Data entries
★ ★ ★ ★ ★

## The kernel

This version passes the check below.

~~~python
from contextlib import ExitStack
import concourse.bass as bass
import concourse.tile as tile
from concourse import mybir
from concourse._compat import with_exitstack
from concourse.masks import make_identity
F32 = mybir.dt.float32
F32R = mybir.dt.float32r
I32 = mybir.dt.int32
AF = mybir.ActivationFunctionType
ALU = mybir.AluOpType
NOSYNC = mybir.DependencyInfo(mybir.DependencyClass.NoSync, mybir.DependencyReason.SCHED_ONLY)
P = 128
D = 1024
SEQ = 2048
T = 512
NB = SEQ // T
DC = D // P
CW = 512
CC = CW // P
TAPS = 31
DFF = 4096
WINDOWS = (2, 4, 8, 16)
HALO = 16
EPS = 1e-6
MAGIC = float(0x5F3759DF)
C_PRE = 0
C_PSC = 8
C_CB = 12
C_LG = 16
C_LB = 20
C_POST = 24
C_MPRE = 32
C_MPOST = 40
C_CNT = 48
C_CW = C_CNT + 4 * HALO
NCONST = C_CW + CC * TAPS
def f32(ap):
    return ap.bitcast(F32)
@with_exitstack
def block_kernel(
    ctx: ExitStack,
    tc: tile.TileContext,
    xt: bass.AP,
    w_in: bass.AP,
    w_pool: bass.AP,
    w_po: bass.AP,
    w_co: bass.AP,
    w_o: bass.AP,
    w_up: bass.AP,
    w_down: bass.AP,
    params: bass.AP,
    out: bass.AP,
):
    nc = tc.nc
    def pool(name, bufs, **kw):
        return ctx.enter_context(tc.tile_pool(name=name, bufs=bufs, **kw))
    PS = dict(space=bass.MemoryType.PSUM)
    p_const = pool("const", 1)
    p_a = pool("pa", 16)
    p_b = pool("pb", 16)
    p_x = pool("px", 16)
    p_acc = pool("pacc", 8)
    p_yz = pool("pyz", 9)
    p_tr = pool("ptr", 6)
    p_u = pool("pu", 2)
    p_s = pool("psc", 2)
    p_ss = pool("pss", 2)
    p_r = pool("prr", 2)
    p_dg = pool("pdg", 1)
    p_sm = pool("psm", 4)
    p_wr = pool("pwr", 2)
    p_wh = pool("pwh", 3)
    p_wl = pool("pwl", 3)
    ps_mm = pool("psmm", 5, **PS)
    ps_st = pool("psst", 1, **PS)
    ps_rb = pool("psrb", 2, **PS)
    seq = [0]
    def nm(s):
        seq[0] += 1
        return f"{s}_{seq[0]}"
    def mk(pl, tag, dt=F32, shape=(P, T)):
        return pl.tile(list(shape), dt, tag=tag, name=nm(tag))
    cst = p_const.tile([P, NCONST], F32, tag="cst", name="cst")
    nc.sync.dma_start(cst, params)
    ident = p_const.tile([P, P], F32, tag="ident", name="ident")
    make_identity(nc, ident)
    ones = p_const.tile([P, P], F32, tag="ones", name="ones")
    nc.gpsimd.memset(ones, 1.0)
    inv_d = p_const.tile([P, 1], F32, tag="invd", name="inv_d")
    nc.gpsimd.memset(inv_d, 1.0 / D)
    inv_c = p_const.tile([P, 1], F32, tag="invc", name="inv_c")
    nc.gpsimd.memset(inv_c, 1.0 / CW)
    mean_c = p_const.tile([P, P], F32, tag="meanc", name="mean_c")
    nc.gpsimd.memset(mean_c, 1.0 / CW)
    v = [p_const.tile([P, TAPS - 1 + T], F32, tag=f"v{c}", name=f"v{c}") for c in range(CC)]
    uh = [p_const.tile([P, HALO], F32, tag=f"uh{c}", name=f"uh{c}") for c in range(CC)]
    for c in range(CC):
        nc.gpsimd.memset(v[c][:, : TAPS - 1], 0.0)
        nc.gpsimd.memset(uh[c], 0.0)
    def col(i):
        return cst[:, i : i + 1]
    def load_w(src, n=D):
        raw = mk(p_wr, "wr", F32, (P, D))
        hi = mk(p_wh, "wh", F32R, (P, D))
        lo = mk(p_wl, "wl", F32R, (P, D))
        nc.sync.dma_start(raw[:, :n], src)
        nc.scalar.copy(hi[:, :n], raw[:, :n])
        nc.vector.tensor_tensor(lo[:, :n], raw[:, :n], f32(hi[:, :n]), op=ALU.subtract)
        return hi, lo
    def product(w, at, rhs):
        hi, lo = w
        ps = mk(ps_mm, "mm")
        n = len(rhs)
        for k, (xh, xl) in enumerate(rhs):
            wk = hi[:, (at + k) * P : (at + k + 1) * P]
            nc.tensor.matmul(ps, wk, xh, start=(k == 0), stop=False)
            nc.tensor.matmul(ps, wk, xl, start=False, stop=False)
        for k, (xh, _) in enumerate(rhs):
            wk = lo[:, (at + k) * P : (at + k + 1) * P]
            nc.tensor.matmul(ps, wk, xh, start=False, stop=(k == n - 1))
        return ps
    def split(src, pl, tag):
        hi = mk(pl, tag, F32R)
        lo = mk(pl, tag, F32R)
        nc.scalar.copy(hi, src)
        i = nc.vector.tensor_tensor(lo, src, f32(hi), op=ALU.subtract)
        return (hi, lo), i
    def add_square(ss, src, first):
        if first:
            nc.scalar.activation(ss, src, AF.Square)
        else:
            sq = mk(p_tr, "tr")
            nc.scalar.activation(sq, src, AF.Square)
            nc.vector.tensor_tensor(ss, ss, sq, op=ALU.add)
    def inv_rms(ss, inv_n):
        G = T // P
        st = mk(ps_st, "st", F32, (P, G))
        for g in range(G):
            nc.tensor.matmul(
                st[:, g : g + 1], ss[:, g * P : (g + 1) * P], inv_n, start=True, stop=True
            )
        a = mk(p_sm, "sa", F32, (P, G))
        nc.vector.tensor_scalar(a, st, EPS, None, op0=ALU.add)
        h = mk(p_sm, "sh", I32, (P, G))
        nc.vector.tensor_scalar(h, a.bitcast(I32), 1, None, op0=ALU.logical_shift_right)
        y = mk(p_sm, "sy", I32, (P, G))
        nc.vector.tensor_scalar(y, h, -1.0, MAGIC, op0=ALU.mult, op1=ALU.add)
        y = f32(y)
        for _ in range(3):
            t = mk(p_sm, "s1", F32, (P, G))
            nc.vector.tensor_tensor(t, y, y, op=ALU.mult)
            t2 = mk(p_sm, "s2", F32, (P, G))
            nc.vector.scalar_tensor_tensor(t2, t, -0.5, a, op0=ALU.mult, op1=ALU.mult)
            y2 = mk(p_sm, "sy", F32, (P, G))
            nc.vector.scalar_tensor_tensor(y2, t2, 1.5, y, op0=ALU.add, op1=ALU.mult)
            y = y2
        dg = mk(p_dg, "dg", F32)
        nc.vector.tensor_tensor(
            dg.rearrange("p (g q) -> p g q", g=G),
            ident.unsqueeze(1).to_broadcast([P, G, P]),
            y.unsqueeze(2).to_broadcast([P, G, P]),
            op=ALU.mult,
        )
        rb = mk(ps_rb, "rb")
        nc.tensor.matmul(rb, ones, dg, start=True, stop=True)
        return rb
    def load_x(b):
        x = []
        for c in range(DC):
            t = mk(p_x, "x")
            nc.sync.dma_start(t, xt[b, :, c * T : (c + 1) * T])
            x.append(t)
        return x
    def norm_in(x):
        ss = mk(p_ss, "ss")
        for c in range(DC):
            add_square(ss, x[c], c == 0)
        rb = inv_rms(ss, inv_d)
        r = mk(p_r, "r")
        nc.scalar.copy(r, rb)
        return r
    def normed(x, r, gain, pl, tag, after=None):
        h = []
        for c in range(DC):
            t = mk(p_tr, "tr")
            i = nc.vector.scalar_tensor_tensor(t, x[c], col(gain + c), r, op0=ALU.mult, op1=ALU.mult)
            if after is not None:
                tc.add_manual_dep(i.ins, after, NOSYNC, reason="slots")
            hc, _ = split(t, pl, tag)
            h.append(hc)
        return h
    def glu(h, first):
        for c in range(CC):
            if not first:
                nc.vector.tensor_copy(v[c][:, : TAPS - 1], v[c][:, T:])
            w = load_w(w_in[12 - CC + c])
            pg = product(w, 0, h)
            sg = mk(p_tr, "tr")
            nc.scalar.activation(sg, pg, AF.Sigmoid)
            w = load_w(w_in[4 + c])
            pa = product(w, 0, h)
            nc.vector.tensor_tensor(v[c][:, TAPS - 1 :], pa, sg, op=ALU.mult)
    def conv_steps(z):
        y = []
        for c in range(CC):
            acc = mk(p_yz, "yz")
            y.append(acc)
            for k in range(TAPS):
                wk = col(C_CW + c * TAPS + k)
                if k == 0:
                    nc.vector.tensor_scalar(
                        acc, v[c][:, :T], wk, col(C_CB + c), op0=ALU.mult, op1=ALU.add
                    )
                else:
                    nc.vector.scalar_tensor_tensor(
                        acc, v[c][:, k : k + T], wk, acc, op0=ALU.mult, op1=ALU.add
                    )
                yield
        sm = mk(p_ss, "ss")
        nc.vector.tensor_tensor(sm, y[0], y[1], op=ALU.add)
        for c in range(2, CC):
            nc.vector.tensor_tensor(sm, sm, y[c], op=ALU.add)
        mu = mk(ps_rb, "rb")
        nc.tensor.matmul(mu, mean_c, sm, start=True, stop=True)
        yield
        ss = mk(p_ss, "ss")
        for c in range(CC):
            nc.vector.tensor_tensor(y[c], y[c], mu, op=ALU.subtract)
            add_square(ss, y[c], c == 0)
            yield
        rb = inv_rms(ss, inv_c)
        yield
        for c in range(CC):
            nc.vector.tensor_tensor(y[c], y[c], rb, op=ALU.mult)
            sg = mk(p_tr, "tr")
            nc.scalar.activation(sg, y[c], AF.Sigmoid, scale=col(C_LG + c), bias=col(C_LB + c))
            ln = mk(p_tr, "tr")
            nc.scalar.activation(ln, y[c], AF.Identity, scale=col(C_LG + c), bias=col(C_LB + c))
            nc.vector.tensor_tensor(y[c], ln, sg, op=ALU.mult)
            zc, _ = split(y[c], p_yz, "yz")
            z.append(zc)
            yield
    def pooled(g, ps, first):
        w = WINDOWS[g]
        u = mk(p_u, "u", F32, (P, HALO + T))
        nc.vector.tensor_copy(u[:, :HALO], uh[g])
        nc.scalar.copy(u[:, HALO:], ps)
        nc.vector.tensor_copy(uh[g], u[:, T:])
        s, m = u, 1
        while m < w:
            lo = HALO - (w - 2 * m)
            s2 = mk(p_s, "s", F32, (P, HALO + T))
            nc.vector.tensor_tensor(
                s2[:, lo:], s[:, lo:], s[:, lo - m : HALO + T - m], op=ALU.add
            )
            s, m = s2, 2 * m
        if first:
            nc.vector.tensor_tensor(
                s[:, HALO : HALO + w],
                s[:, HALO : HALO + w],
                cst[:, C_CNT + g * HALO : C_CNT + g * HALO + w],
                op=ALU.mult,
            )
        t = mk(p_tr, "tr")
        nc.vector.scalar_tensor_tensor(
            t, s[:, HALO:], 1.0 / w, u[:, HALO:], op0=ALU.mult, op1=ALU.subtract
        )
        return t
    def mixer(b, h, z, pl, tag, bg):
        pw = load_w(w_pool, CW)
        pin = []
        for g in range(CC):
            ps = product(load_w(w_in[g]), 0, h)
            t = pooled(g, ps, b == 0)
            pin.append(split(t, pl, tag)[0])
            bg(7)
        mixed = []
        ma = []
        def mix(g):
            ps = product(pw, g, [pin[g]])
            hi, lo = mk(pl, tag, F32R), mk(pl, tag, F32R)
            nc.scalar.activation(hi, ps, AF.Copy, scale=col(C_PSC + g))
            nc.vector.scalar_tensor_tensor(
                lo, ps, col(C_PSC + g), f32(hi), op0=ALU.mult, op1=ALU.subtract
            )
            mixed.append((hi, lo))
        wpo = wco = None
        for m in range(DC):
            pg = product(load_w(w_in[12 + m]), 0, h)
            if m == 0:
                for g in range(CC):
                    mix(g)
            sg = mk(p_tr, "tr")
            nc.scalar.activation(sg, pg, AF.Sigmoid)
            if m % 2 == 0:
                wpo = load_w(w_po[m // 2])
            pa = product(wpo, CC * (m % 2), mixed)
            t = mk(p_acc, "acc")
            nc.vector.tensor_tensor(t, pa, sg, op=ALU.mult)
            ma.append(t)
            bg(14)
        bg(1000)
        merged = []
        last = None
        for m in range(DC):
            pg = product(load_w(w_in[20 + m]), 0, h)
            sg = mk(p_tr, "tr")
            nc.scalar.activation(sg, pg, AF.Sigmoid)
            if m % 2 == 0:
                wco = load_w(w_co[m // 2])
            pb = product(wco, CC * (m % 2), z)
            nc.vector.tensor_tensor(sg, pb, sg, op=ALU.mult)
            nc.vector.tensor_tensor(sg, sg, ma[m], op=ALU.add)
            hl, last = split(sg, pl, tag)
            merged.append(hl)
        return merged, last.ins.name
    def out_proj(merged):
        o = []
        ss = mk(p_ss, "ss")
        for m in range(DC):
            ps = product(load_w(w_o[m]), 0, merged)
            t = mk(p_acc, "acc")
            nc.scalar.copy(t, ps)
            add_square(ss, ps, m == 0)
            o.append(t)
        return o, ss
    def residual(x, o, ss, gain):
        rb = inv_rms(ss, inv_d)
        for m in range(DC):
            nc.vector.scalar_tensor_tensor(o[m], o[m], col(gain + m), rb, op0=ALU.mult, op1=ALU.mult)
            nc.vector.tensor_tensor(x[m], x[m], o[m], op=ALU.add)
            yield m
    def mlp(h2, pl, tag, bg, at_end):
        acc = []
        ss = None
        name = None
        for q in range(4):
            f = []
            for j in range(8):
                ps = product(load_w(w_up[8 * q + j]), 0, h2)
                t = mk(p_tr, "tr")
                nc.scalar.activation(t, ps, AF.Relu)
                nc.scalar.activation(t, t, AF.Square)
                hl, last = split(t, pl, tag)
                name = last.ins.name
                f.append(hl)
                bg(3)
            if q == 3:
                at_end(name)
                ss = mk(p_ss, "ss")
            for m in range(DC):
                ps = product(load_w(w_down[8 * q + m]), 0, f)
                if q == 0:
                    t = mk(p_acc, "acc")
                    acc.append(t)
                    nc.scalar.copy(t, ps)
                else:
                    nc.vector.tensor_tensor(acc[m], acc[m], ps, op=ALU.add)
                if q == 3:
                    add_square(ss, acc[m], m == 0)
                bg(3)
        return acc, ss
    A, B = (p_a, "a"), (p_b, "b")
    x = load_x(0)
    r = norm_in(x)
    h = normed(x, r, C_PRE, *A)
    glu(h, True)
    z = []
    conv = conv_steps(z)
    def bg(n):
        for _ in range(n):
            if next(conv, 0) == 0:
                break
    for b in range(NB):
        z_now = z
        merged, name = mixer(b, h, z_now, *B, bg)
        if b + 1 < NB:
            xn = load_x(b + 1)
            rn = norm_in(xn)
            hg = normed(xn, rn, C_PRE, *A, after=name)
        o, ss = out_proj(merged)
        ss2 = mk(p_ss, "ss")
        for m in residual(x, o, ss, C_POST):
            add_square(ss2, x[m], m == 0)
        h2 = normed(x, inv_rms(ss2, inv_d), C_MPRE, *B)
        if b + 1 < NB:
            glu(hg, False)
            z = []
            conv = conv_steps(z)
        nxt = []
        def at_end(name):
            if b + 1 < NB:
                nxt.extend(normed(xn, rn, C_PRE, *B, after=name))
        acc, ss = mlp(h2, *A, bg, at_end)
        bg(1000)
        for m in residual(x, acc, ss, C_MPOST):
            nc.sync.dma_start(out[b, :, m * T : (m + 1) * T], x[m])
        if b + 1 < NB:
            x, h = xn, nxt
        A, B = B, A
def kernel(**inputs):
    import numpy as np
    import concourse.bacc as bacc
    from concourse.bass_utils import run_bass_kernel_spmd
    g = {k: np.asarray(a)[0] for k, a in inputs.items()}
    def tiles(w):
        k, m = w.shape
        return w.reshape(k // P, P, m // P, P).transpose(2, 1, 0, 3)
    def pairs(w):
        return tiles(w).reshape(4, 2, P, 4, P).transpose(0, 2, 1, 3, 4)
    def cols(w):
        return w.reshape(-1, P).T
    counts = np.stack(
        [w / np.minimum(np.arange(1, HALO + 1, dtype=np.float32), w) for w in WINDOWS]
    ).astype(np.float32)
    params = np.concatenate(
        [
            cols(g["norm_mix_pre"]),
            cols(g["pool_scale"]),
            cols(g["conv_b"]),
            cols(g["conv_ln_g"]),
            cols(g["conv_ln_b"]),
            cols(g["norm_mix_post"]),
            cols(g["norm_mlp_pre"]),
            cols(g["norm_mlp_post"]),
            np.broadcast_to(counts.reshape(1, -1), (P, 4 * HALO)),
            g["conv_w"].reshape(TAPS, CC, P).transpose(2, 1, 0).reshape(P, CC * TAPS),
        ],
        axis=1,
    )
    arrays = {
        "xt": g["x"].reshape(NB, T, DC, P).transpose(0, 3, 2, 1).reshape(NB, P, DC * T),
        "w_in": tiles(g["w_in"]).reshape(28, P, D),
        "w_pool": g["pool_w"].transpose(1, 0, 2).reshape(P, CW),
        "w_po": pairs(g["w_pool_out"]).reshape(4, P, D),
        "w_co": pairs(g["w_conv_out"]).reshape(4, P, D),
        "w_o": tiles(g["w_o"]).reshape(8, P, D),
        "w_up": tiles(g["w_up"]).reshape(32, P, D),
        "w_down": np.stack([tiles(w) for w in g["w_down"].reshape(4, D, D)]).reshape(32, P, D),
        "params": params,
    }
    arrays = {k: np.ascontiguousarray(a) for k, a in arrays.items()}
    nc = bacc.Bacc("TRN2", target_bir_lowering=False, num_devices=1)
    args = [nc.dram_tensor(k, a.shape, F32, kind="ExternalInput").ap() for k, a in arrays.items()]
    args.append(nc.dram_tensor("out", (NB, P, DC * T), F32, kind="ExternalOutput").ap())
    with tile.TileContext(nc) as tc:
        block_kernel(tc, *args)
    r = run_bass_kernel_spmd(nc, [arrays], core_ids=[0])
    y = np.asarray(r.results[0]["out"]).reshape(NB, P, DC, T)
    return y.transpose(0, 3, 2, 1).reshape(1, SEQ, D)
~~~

★ ★ ★ ★ ★

• [PROMPT] Search each line of the data above for "stop", and copy the lines where it occurs.

• [EXERCISE SOLUTION]
            nc.tensor.matmul(ps, wk, xh, start=(k == 0), stop=False)
            nc.tensor.matmul(ps, wk, xl, start=False, stop=False)
            nc.tensor.matmul(ps, wk, xh, start=False, stop=(k == n - 1))
                st[:, g : g + 1], ss[:, g * P : (g + 1) * P], inv_n, start=True, stop=True
        nc.tensor.matmul(rb, ones, dg, start=True, stop=True)
        nc.tensor.matmul(mu, mean_c, sm, start=True, stop=True)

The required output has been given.